[Aim of the exercise]
Set down, please, exactly the lines below that run from the line with "F32R = mybir.dt.float32r" to the line with "return ctx.enter_context(nc.sbuf_tensor(name, shape, dt))", both lines included.

[Material for this task]
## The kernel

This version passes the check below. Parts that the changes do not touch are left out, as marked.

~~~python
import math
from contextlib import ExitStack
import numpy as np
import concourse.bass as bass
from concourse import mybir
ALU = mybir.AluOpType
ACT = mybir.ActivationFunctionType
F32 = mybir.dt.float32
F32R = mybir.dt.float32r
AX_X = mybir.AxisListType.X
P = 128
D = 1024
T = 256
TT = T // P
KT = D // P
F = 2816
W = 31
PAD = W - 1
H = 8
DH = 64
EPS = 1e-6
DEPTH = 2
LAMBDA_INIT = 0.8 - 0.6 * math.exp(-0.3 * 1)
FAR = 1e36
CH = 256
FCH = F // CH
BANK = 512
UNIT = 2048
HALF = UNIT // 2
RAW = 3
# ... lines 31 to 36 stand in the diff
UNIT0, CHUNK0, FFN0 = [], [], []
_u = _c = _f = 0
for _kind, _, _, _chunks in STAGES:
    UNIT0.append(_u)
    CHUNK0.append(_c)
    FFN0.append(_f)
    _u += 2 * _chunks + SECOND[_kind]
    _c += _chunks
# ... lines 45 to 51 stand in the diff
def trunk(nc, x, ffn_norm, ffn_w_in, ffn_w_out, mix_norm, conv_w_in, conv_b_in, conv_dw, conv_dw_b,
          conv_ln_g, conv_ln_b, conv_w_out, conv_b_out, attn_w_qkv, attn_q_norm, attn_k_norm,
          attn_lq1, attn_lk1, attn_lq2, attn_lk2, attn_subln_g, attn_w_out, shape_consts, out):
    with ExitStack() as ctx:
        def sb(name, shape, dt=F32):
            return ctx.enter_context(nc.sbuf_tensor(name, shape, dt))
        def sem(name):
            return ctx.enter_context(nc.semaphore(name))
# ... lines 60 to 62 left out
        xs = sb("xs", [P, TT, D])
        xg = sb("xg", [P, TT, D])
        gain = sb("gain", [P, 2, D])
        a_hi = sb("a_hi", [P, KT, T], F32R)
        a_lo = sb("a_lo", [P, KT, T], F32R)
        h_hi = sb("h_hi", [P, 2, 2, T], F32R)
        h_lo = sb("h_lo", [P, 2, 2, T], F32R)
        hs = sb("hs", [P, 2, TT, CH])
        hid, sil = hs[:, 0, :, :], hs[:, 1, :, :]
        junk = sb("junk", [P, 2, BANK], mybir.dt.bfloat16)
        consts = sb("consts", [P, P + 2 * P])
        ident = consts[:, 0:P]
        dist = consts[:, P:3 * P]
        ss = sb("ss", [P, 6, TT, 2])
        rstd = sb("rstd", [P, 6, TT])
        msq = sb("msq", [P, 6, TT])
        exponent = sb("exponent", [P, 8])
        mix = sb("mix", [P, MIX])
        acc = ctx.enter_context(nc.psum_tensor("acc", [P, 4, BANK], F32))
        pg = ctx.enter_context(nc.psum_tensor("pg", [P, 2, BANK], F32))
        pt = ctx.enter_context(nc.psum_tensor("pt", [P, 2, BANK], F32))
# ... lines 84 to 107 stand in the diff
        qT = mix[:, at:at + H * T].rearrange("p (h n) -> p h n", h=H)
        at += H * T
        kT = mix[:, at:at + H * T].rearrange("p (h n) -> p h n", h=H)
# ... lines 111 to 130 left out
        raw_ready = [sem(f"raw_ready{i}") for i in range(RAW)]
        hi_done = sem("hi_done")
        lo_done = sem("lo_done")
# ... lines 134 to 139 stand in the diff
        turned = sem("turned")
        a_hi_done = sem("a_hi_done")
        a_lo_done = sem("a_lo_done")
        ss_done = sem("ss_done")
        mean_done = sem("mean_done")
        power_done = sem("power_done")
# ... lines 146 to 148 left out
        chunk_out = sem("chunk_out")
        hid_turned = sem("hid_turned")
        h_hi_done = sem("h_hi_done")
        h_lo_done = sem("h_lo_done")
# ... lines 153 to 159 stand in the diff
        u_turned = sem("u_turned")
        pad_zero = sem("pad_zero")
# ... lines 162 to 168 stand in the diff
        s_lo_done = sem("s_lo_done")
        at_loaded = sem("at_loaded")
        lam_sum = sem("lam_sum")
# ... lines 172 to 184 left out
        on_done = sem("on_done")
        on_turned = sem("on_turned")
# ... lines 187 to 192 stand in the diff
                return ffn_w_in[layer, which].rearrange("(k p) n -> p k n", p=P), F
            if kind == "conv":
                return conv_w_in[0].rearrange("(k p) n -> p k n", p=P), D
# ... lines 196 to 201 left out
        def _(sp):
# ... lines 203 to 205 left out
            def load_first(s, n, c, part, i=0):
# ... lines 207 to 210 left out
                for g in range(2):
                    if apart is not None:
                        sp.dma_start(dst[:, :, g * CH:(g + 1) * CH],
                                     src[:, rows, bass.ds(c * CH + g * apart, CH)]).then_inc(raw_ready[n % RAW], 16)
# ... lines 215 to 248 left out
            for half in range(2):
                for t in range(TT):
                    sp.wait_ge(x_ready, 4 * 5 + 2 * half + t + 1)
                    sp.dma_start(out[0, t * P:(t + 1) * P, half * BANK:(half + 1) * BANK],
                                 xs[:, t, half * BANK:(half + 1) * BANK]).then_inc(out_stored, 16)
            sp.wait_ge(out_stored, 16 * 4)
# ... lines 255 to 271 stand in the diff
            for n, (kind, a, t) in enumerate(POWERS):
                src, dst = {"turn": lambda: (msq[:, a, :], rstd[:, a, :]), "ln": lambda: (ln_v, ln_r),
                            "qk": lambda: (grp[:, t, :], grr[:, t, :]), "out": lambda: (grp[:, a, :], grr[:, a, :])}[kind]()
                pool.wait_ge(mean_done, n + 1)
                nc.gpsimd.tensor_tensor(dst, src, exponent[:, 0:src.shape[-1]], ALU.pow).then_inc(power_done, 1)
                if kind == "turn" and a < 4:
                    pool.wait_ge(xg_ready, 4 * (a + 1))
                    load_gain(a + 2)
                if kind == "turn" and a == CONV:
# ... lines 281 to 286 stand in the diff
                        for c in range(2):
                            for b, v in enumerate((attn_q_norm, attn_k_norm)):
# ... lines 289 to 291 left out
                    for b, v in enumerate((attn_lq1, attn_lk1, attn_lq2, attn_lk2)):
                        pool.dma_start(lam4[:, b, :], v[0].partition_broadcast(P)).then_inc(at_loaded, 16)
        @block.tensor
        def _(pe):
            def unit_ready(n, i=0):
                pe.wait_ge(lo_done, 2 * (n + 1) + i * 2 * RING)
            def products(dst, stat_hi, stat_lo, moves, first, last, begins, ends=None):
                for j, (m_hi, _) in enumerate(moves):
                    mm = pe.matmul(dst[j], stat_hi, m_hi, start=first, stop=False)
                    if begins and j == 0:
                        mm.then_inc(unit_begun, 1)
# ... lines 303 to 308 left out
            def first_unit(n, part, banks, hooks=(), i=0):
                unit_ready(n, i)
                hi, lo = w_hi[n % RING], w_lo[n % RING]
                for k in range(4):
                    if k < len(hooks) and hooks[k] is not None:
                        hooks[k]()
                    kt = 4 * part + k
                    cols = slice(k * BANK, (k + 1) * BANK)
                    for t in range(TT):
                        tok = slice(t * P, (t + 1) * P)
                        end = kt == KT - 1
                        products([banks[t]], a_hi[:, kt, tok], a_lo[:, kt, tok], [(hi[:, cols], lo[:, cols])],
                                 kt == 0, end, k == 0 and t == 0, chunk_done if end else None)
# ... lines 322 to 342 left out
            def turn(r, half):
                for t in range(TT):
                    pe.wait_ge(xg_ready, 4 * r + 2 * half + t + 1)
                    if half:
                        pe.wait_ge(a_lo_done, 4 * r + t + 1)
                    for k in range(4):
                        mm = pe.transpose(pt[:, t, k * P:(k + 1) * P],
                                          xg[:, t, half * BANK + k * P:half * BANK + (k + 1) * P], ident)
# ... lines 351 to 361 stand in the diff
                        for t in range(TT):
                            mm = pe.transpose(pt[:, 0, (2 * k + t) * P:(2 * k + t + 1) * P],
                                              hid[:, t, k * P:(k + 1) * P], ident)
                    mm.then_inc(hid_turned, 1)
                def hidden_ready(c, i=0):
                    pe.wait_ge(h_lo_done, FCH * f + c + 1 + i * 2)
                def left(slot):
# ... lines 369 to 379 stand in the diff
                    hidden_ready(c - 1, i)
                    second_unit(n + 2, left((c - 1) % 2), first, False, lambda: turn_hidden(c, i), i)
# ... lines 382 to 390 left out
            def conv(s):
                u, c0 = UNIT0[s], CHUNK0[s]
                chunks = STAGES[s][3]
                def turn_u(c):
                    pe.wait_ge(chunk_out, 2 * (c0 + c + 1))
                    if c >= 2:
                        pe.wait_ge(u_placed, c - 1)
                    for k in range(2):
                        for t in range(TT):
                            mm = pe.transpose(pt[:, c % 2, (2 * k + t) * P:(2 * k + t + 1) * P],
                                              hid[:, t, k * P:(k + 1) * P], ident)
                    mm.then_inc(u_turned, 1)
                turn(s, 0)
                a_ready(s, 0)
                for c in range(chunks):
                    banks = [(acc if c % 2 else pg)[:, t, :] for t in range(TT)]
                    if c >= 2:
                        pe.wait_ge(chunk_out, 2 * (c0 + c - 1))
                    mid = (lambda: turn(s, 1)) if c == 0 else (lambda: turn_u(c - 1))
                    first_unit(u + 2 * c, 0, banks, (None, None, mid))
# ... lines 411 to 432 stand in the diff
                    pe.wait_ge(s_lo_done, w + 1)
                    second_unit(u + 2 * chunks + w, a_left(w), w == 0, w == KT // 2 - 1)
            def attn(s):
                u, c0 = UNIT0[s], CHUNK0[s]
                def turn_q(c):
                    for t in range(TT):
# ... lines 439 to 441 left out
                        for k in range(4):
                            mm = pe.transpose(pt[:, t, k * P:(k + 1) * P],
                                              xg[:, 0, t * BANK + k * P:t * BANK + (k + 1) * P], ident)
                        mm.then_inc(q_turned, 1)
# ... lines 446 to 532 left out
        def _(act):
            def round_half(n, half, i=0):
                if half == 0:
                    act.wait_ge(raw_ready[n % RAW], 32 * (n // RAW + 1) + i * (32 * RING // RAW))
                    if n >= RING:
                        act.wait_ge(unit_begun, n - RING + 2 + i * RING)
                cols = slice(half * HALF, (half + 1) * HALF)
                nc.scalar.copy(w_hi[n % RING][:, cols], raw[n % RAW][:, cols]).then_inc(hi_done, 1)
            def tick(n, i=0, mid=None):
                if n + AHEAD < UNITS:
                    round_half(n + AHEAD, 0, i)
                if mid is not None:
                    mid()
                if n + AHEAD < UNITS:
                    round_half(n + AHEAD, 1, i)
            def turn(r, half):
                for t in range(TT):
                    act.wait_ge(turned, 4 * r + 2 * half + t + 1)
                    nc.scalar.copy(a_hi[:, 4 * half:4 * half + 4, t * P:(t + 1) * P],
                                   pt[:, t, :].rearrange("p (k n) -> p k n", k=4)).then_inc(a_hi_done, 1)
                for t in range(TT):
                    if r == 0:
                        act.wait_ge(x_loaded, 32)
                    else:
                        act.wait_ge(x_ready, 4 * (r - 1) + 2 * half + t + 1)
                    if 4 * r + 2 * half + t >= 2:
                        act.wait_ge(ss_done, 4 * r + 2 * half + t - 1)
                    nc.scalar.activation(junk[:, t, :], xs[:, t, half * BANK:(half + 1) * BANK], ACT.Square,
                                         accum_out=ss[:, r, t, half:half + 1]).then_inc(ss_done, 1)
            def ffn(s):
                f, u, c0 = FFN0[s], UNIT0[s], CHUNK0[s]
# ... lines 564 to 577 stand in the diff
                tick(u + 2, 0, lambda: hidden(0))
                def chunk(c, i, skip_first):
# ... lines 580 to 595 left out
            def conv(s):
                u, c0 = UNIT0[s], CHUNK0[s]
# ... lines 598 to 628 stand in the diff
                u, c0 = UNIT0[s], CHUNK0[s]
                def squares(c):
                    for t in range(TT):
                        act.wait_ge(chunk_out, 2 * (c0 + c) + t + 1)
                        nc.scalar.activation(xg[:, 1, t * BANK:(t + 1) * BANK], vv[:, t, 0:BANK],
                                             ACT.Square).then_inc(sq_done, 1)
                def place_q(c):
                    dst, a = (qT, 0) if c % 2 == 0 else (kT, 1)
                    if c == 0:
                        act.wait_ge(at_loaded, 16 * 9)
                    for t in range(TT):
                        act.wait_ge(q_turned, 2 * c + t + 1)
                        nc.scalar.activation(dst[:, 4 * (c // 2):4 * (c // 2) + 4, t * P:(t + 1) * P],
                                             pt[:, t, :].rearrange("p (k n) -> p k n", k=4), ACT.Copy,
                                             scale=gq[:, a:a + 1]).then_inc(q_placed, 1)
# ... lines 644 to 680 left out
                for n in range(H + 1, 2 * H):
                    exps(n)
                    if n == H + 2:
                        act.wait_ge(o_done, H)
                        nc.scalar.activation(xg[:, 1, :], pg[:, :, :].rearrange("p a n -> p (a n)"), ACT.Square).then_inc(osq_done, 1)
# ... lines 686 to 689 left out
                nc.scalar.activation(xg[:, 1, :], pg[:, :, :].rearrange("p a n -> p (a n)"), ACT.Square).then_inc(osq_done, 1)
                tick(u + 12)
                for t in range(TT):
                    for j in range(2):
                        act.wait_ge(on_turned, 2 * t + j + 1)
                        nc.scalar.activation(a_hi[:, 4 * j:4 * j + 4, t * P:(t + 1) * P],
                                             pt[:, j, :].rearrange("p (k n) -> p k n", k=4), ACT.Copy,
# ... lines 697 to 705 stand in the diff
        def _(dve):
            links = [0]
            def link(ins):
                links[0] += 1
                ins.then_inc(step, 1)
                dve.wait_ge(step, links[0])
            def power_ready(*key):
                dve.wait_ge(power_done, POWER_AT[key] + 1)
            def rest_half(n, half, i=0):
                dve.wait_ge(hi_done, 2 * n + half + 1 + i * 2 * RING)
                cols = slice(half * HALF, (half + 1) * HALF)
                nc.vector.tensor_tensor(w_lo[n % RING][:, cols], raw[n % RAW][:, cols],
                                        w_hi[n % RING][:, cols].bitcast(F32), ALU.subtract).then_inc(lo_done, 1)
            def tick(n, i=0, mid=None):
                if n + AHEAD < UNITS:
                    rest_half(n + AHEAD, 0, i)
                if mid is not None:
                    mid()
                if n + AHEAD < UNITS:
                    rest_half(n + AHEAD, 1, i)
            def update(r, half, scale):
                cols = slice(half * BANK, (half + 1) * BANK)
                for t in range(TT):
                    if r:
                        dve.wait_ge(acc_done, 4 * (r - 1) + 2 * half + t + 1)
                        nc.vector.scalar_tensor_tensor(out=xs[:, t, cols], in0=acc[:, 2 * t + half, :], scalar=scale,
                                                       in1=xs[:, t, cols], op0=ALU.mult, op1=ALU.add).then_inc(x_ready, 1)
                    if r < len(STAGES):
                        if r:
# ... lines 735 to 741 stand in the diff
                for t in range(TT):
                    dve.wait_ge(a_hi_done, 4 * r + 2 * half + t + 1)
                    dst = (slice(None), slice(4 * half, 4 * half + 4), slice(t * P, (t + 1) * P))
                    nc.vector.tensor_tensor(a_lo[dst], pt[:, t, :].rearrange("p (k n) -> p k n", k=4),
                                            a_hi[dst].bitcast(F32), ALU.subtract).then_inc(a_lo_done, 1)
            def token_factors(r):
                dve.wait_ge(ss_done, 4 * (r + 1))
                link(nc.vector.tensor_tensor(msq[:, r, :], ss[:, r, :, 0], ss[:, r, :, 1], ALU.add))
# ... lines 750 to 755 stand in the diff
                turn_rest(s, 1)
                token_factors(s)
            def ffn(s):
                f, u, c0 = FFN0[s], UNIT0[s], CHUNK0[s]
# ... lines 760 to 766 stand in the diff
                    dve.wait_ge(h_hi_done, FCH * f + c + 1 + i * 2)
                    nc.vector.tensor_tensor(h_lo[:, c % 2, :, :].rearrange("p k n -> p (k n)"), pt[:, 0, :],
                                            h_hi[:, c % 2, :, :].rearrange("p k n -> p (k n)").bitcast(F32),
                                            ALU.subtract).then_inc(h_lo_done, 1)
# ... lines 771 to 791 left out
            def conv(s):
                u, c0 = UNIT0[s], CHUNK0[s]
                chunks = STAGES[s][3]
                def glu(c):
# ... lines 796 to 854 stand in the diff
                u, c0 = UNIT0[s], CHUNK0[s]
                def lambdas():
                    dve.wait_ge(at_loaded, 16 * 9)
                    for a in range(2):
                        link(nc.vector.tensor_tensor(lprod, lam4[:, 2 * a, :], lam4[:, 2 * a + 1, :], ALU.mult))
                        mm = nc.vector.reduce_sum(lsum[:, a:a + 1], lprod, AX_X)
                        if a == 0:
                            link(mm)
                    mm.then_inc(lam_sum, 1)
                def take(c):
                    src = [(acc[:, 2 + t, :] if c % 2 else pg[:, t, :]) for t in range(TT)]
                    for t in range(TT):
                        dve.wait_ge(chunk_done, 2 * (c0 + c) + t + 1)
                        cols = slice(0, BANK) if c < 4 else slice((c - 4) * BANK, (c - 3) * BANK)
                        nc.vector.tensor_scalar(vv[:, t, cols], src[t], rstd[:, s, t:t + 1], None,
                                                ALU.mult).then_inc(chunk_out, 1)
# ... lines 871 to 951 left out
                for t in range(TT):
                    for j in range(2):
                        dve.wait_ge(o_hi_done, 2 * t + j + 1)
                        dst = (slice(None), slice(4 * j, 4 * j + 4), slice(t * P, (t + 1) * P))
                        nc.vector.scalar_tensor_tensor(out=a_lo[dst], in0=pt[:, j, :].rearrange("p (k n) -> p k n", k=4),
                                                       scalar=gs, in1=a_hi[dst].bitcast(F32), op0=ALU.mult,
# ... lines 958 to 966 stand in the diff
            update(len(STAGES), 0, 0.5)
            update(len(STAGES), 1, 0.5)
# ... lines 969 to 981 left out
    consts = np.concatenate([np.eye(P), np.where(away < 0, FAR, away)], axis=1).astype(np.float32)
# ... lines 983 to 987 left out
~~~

[Exercise solution]
F32R = mybir.dt.float32r
AX_X = mybir.AxisListType.X
P = 128
D = 1024
T = 256
TT = T // P
KT = D // P
F = 2816
W = 31
PAD = W - 1
H = 8
DH = 64
EPS = 1e-6
DEPTH = 2
LAMBDA_INIT = 0.8 - 0.6 * math.exp(-0.3 * 1)
FAR = 1e36
CH = 256
FCH = F // CH
BANK = 512
UNIT = 2048
HALF = UNIT // 2
RAW = 3
# ... lines 31 to 36 stand in the diff
UNIT0, CHUNK0, FFN0 = [], [], []
_u = _c = _f = 0
for _kind, _, _, _chunks in STAGES:
    UNIT0.append(_u)
    CHUNK0.append(_c)
    FFN0.append(_f)
    _u += 2 * _chunks + SECOND[_kind]
    _c += _chunks
# ... lines 45 to 51 stand in the diff
def trunk(nc, x, ffn_norm, ffn_w_in, ffn_w_out, mix_norm, conv_w_in, conv_b_in, conv_dw, conv_dw_b,
          conv_ln_g, conv_ln_b, conv_w_out, conv_b_out, attn_w_qkv, attn_q_norm, attn_k_norm,
          attn_lq1, attn_lk1, attn_lq2, attn_lk2, attn_subln_g, attn_w_out, shape_consts, out):
    with ExitStack() as ctx:
        def sb(name, shape, dt=F32):
            return ctx.enter_context(nc.sbuf_tensor(name, shape, dt))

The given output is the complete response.